Required action:
Look through the records below for the line with "- Sync: single". Return that line and each one after it up to and including the line with "next (0,0) seven.", exactly.
:: Material for the task
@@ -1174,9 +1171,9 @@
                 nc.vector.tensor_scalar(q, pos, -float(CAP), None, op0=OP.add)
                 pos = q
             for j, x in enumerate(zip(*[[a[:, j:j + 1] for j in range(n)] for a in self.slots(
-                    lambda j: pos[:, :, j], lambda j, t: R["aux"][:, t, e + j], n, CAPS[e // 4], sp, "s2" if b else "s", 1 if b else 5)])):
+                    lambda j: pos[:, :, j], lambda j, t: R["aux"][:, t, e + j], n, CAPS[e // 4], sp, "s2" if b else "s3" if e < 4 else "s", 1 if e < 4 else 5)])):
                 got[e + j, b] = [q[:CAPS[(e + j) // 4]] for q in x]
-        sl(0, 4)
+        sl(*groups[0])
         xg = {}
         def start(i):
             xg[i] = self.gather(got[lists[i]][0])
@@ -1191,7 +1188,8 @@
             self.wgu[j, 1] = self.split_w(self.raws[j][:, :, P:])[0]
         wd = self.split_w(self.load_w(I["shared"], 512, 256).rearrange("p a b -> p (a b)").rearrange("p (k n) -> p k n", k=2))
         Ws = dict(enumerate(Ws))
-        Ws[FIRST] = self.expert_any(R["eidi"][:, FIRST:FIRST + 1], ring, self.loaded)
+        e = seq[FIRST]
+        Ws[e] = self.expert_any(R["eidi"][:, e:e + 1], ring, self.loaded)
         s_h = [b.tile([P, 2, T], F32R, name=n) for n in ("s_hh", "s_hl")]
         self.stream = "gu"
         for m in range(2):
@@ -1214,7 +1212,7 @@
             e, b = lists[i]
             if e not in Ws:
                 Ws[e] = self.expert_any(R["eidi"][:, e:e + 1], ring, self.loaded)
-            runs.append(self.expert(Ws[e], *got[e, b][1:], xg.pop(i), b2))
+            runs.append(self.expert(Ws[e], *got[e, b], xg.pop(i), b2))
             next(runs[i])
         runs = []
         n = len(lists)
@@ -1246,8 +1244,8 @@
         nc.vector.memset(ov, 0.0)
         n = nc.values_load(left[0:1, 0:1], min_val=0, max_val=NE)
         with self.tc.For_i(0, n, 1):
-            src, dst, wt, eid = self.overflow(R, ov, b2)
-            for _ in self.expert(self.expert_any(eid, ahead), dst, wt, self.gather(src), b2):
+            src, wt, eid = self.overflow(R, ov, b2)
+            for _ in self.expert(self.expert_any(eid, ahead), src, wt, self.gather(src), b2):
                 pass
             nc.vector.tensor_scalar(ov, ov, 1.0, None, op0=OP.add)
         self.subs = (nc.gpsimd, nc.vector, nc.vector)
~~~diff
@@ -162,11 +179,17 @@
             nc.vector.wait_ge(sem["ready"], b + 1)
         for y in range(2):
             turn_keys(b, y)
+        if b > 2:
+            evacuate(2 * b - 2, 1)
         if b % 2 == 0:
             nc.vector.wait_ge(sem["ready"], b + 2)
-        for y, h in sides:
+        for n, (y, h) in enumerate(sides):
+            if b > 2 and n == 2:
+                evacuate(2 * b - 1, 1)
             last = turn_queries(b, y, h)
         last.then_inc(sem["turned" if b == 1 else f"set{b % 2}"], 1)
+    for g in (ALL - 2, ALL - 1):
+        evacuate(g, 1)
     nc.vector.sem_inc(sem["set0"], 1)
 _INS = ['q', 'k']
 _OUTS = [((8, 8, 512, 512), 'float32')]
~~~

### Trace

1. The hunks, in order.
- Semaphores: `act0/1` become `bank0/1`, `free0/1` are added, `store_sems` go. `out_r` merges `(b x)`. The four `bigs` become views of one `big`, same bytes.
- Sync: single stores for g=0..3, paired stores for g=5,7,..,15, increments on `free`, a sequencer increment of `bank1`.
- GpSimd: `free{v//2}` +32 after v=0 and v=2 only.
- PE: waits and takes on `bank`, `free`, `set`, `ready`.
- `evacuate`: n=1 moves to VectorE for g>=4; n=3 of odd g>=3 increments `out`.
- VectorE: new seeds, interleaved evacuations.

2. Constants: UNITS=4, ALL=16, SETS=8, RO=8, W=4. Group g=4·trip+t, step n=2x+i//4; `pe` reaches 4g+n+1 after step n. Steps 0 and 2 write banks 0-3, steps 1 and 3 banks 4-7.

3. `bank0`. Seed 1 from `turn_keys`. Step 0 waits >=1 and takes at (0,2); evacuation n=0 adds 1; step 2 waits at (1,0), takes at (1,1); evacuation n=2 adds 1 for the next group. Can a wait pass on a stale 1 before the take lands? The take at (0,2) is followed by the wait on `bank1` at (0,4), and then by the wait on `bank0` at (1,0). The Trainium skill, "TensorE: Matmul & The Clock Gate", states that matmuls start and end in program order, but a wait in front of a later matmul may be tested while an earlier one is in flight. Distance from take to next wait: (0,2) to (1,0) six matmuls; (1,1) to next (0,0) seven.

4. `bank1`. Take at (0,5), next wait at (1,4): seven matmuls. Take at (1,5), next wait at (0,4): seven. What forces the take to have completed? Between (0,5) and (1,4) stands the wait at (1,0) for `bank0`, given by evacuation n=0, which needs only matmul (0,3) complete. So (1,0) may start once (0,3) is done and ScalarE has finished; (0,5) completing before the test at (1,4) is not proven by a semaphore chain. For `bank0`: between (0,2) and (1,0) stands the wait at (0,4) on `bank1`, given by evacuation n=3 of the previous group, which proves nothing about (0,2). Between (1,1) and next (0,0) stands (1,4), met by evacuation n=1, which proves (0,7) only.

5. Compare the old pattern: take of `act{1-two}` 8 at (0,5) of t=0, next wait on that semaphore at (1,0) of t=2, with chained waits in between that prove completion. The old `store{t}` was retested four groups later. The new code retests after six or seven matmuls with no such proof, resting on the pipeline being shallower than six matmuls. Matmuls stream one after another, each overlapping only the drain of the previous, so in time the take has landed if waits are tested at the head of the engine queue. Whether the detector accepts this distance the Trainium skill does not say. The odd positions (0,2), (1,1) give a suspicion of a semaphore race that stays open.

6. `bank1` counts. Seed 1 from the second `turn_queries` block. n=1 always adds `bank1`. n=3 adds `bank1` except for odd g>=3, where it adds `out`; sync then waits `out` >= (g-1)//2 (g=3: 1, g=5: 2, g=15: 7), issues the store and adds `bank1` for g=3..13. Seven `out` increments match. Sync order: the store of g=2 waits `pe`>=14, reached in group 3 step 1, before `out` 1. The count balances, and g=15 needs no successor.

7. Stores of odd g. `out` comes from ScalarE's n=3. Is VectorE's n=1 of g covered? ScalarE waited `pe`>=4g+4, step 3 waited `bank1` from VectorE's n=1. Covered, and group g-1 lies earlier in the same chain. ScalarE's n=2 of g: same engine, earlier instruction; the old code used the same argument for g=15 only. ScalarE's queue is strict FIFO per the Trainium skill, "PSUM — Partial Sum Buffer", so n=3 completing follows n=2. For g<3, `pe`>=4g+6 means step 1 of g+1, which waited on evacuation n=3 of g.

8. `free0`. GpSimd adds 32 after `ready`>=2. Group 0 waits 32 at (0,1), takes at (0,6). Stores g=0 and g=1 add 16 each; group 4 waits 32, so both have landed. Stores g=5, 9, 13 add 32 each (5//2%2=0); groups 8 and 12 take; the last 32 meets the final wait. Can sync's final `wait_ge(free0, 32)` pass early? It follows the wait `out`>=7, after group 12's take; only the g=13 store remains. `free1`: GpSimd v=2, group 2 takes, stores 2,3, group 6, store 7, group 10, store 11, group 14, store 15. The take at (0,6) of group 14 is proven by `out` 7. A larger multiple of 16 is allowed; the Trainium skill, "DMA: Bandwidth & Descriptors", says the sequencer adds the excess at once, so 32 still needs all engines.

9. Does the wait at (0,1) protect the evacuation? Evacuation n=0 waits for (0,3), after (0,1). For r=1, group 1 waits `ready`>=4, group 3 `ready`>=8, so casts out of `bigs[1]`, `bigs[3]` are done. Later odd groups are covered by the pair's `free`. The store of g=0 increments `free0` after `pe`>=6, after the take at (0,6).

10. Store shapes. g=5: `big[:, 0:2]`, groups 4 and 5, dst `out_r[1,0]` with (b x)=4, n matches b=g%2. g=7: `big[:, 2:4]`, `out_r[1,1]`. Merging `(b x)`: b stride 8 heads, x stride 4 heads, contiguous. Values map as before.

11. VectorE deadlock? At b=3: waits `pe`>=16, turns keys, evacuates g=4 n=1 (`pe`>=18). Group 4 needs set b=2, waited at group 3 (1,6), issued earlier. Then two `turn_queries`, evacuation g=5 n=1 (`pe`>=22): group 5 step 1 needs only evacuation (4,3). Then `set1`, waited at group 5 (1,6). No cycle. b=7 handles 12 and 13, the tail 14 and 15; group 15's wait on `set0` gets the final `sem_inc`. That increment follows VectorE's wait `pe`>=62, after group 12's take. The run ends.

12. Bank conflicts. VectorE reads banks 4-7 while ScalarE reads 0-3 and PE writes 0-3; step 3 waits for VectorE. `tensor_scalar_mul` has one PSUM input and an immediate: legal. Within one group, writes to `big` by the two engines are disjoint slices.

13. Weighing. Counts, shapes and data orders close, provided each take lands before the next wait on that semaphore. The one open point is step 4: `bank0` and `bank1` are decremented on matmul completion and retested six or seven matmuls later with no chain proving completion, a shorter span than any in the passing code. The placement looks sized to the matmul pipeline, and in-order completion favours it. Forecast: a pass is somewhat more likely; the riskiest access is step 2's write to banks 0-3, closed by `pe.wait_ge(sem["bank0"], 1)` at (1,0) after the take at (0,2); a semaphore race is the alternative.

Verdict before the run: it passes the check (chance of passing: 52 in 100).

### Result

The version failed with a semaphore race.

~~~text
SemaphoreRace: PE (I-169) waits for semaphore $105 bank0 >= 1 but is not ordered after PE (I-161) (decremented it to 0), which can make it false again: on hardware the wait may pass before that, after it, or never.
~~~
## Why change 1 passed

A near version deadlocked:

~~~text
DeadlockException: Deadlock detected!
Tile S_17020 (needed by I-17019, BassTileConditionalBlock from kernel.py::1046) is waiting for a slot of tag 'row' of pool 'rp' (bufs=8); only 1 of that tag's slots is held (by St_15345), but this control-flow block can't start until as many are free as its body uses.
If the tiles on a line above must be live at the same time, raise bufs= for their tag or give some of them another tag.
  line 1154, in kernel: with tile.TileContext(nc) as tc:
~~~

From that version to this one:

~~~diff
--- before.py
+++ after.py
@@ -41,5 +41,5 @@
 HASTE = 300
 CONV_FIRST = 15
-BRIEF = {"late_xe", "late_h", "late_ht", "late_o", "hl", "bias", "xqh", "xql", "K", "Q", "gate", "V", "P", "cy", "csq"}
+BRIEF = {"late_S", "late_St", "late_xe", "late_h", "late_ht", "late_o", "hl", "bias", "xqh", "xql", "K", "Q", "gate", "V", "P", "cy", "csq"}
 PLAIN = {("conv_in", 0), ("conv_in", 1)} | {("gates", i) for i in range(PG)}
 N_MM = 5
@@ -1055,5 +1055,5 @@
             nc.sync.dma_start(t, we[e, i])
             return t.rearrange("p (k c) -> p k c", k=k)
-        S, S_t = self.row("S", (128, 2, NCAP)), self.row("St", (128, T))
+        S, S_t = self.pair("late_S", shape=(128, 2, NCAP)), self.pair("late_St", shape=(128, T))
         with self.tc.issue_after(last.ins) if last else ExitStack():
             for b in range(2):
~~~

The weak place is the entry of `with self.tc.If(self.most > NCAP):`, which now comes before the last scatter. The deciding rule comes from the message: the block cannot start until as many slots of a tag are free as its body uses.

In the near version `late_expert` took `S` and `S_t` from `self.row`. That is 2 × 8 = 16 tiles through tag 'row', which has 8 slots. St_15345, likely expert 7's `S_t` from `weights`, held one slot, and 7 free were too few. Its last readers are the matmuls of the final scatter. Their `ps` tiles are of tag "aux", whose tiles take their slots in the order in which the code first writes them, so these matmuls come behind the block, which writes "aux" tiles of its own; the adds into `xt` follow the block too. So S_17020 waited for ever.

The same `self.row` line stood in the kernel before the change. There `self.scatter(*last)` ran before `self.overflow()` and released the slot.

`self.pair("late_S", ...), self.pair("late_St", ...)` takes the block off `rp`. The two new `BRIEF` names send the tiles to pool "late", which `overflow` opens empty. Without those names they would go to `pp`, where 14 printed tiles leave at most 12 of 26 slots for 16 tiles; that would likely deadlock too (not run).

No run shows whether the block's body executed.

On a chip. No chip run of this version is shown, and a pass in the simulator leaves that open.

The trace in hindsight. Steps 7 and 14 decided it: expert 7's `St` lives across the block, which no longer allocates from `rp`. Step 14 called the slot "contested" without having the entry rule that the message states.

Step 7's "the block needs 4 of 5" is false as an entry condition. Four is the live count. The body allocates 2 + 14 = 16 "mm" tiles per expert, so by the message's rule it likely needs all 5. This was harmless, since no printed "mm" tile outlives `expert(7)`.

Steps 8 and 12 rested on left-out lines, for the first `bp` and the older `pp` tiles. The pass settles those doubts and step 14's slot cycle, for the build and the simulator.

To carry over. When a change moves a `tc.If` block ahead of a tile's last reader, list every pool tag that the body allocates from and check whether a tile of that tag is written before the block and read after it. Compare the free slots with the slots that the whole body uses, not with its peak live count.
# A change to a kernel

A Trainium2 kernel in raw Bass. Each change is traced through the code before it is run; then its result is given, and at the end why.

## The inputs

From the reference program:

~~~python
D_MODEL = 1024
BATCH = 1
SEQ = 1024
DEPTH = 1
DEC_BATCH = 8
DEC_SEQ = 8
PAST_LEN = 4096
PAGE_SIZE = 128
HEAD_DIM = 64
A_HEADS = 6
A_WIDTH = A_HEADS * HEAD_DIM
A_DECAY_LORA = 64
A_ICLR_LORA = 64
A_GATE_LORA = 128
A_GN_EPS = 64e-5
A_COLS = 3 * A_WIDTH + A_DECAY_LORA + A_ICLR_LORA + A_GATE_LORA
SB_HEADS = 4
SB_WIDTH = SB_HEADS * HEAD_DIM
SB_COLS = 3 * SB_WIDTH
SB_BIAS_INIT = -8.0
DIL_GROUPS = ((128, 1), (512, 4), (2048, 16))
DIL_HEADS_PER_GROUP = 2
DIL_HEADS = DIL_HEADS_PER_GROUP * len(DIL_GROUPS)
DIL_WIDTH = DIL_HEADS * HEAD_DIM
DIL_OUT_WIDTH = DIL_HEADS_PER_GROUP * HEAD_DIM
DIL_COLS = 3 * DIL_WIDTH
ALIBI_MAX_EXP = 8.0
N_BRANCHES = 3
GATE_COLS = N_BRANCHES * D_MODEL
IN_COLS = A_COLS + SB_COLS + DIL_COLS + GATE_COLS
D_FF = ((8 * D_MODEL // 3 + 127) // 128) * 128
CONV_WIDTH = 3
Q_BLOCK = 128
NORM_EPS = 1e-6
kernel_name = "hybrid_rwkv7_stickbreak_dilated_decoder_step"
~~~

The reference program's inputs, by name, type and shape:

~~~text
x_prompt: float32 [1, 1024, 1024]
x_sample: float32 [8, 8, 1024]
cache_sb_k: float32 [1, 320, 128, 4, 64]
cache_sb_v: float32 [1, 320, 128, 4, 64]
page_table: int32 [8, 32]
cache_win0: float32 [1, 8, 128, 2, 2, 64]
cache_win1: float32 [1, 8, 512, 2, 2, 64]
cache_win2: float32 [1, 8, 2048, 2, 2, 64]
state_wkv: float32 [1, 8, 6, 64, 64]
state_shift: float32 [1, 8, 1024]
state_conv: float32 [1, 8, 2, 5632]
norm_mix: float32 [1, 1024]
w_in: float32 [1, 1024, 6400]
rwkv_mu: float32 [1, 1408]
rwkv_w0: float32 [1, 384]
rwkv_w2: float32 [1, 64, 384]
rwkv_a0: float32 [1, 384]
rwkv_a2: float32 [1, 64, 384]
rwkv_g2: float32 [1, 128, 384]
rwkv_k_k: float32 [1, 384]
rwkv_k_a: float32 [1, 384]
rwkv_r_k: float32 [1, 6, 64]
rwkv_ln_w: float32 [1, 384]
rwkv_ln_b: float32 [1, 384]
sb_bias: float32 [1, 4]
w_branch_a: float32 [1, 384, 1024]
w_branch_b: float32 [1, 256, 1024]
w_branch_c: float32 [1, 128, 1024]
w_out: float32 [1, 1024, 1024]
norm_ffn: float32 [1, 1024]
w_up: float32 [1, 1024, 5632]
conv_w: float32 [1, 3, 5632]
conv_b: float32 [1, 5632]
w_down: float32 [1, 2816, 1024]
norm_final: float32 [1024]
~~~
::::
Final answer:
- Sync: single stores for g=0..3, paired stores for g=5,7,..,15, increments on `free`, a sequencer increment of `bank1`.
- GpSimd: `free{v//2}` +32 after v=0 and v=2 only.
- PE: waits and takes on `bank`, `free`, `set`, `ready`.
- `evacuate`: n=1 moves to VectorE for g>=4; n=3 of odd g>=3 increments `out`.
- VectorE: new seeds, interleaved evacuations.

2. Constants: UNITS=4, ALL=16, SETS=8, RO=8, W=4. Group g=4·trip+t, step n=2x+i//4; `pe` reaches 4g+n+1 after step n. Steps 0 and 2 write banks 0-3, steps 1 and 3 banks 4-7.

3. `bank0`. Seed 1 from `turn_keys`. Step 0 waits >=1 and takes at (0,2); evacuation n=0 adds 1; step 2 waits at (1,0), takes at (1,1); evacuation n=2 adds 1 for the next group. Can a wait pass on a stale 1 before the take lands? The take at (0,2) is followed by the wait on `bank1` at (0,4), and then by the wait on `bank0` at (1,0). The Trainium skill, "TensorE: Matmul & The Clock Gate", states that matmuls start and end in program order, but a wait in front of a later matmul may be tested while an earlier one is in flight. Distance from take to next wait: (0,2) to (1,0) six matmuls; (1,1) to next (0,0) seven.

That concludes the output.